Extracted records:
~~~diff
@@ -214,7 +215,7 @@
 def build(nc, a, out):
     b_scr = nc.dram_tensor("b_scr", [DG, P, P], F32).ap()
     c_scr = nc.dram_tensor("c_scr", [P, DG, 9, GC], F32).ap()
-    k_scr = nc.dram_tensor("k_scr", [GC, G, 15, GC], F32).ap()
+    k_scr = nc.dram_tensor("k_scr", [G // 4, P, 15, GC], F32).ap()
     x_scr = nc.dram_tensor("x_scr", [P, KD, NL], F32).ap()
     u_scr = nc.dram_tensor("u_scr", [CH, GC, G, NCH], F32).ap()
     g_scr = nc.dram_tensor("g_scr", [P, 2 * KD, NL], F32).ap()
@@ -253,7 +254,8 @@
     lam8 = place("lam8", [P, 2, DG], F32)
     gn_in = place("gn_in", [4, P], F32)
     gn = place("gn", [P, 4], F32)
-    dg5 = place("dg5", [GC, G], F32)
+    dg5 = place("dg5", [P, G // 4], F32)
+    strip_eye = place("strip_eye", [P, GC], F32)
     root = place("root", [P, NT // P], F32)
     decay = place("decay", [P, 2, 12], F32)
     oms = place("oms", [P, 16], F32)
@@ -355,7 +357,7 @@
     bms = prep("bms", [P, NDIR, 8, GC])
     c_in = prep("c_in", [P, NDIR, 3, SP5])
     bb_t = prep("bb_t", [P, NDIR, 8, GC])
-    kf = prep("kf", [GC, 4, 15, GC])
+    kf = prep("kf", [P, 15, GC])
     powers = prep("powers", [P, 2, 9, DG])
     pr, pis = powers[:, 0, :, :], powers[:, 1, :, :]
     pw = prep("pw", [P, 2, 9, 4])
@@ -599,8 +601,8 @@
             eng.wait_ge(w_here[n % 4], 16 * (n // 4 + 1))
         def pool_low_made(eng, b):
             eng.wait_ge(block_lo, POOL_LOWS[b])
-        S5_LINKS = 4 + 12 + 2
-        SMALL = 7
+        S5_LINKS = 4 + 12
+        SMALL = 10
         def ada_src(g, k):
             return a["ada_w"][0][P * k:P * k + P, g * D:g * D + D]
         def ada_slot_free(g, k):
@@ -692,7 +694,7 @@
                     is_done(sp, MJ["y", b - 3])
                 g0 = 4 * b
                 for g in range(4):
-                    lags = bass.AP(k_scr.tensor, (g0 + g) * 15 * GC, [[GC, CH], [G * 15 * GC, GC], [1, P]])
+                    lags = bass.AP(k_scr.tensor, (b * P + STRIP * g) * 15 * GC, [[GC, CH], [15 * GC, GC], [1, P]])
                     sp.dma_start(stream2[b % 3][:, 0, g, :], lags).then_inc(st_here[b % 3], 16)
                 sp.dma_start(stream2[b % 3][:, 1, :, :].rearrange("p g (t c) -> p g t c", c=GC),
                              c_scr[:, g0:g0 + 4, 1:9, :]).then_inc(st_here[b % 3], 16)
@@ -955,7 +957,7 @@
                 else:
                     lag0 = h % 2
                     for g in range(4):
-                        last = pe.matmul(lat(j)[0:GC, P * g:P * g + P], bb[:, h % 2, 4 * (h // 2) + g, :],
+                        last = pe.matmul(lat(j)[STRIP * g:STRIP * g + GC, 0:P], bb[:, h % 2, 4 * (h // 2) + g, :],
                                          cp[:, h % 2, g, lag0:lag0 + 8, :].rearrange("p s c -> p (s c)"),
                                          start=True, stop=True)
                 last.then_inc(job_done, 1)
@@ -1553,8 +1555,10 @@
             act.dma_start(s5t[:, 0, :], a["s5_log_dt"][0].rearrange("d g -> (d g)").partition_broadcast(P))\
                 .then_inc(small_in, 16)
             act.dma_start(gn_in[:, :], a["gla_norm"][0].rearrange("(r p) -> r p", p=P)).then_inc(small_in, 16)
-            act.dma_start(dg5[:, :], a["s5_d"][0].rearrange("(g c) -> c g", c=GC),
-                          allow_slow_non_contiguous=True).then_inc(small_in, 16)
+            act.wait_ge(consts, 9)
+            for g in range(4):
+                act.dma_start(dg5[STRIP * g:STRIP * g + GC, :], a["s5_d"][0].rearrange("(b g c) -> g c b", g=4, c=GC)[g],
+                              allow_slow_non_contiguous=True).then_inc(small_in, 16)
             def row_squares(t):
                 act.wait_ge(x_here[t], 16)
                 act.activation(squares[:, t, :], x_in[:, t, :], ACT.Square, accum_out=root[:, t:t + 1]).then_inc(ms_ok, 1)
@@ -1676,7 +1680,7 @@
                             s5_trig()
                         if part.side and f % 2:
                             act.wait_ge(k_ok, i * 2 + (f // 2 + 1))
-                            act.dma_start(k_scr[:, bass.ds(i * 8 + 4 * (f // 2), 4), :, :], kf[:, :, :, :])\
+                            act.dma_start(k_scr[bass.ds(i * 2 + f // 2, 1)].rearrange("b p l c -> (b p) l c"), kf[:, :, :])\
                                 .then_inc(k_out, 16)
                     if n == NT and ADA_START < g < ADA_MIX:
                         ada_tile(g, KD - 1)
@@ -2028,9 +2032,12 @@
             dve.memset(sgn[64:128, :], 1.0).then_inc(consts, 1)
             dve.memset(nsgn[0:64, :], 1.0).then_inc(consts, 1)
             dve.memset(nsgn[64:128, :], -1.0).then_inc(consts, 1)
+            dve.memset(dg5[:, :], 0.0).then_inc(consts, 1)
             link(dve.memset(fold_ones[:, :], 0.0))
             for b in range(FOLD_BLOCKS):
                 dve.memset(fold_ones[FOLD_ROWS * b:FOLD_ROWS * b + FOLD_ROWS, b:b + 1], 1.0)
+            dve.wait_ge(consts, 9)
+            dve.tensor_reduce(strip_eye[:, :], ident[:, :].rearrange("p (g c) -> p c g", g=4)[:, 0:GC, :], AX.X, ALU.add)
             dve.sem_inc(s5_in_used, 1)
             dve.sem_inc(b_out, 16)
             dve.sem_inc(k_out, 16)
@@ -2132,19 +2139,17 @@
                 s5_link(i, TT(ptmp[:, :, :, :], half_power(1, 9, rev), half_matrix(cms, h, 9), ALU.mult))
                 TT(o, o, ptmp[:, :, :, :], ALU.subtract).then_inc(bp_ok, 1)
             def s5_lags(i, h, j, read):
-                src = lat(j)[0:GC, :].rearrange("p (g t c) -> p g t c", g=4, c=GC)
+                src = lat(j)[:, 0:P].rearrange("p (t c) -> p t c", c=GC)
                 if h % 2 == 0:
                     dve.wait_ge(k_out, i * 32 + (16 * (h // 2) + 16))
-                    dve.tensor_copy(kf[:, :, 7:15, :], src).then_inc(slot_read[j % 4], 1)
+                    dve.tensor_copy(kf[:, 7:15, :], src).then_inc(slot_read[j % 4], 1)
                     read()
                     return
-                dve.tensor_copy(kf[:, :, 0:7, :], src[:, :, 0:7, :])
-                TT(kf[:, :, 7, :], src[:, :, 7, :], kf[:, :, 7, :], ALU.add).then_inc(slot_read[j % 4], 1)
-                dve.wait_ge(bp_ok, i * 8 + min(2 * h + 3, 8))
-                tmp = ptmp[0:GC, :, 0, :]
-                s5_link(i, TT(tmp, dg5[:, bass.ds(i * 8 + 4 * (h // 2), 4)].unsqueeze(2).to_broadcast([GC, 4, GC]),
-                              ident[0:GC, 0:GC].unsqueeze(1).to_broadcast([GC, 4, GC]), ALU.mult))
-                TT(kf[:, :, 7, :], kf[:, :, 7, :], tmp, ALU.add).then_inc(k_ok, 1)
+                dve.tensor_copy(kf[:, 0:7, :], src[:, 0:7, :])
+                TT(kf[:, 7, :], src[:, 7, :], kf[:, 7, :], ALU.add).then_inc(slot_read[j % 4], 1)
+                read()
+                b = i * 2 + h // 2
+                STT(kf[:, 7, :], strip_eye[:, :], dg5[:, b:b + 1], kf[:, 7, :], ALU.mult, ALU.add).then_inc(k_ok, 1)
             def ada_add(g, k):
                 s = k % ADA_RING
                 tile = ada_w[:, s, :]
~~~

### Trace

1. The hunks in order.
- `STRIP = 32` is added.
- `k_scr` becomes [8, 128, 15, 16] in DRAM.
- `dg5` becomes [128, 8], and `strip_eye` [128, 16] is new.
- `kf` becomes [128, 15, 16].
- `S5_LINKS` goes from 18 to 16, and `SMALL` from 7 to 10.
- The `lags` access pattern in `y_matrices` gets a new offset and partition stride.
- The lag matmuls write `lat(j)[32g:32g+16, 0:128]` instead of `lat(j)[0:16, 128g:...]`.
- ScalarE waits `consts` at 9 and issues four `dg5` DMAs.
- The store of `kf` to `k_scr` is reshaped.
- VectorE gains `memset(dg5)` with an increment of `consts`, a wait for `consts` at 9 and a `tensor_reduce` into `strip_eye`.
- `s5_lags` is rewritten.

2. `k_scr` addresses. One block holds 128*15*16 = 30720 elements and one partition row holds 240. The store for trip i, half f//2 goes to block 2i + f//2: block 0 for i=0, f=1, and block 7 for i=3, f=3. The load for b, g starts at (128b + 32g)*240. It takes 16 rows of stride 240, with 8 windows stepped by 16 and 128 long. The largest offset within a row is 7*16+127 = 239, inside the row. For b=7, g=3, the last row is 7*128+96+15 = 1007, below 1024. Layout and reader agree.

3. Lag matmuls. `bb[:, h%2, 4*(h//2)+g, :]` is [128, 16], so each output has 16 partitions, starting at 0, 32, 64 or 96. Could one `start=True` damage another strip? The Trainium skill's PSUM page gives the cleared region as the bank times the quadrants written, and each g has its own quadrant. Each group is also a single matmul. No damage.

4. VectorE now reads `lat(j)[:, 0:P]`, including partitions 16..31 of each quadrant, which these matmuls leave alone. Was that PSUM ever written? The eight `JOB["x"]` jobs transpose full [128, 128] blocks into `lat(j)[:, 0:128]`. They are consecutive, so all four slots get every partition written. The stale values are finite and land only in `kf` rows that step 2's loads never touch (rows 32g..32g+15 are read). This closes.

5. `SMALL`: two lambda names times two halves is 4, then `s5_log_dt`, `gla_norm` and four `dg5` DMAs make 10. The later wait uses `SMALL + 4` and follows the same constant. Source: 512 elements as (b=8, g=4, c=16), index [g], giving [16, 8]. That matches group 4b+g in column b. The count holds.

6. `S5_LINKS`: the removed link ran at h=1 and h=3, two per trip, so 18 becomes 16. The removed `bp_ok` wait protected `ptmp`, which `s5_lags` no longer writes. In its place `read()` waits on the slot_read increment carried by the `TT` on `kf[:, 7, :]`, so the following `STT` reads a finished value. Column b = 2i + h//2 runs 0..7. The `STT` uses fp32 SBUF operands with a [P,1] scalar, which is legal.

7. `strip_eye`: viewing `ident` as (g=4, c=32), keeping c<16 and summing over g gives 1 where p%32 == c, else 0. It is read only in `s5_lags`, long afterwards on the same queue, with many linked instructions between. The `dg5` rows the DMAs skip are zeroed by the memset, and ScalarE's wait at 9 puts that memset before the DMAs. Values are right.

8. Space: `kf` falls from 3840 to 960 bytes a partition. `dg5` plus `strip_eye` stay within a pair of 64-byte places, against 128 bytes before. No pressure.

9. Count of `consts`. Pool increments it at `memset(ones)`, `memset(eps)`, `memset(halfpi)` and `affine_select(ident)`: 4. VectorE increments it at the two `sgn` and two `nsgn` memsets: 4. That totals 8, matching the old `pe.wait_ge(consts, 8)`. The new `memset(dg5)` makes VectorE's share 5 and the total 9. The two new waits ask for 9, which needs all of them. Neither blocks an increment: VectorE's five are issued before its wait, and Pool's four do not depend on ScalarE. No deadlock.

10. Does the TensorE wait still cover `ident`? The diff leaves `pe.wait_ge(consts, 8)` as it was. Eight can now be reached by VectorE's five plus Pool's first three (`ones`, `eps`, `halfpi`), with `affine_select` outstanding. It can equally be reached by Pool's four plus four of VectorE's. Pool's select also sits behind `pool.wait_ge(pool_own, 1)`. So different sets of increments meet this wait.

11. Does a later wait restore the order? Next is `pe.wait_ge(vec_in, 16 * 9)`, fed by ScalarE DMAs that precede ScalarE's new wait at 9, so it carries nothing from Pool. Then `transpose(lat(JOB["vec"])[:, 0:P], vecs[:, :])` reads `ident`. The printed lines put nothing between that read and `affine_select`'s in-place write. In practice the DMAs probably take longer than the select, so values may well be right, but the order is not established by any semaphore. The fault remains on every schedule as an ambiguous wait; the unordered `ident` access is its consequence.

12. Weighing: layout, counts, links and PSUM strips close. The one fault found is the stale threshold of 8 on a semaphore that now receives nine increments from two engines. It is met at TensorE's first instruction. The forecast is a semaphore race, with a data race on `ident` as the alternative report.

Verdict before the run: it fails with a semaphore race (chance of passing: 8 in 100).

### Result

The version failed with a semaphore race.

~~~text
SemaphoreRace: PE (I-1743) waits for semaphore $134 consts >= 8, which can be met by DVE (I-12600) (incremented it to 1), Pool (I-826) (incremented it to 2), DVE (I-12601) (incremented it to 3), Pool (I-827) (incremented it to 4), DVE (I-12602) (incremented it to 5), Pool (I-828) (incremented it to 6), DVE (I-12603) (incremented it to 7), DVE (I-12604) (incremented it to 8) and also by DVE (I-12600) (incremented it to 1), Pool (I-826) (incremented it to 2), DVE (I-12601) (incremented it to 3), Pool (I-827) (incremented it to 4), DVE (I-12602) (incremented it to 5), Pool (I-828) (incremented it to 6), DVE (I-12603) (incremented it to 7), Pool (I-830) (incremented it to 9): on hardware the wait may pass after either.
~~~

WORK INSTRUCTION:
In the entries above, find the line holding "- VectorE gains" and the line holding "3. Lag matmuls.", then retype exactly those two lines and every line between them, and nothing else.

EXERCISE ANSWER:
- VectorE gains `memset(dg5)` with an increment of `consts`, a wait for `consts` at 9 and a `tensor_reduce` into `strip_eye`.
- `s5_lags` is rewritten.

2. `k_scr` addresses. One block holds 128*15*16 = 30720 elements and one partition row holds 240. The store for trip i, half f//2 goes to block 2i + f//2: block 0 for i=0, f=1, and block 7 for i=3, f=3. The load for b, g starts at (128b + 32g)*240. It takes 16 rows of stride 240, with 8 windows stepped by 16 and 128 long. The largest offset within a row is 7*16+127 = 239, inside the row. For b=7, g=3, the last row is 7*128+96+15 = 1007, below 1024. Layout and reader agree.

3. Lag matmuls. `bb[:, h%2, 4*(h//2)+g, :]` is [128, 16], so each output has 16 partitions, starting at 0, 32, 64 or 96. Could one `start=True` damage another strip? The Trainium skill's PSUM page gives the cleared region as the bank times the quadrants written, and each g has its own quadrant. Each group is also a single matmul. No damage.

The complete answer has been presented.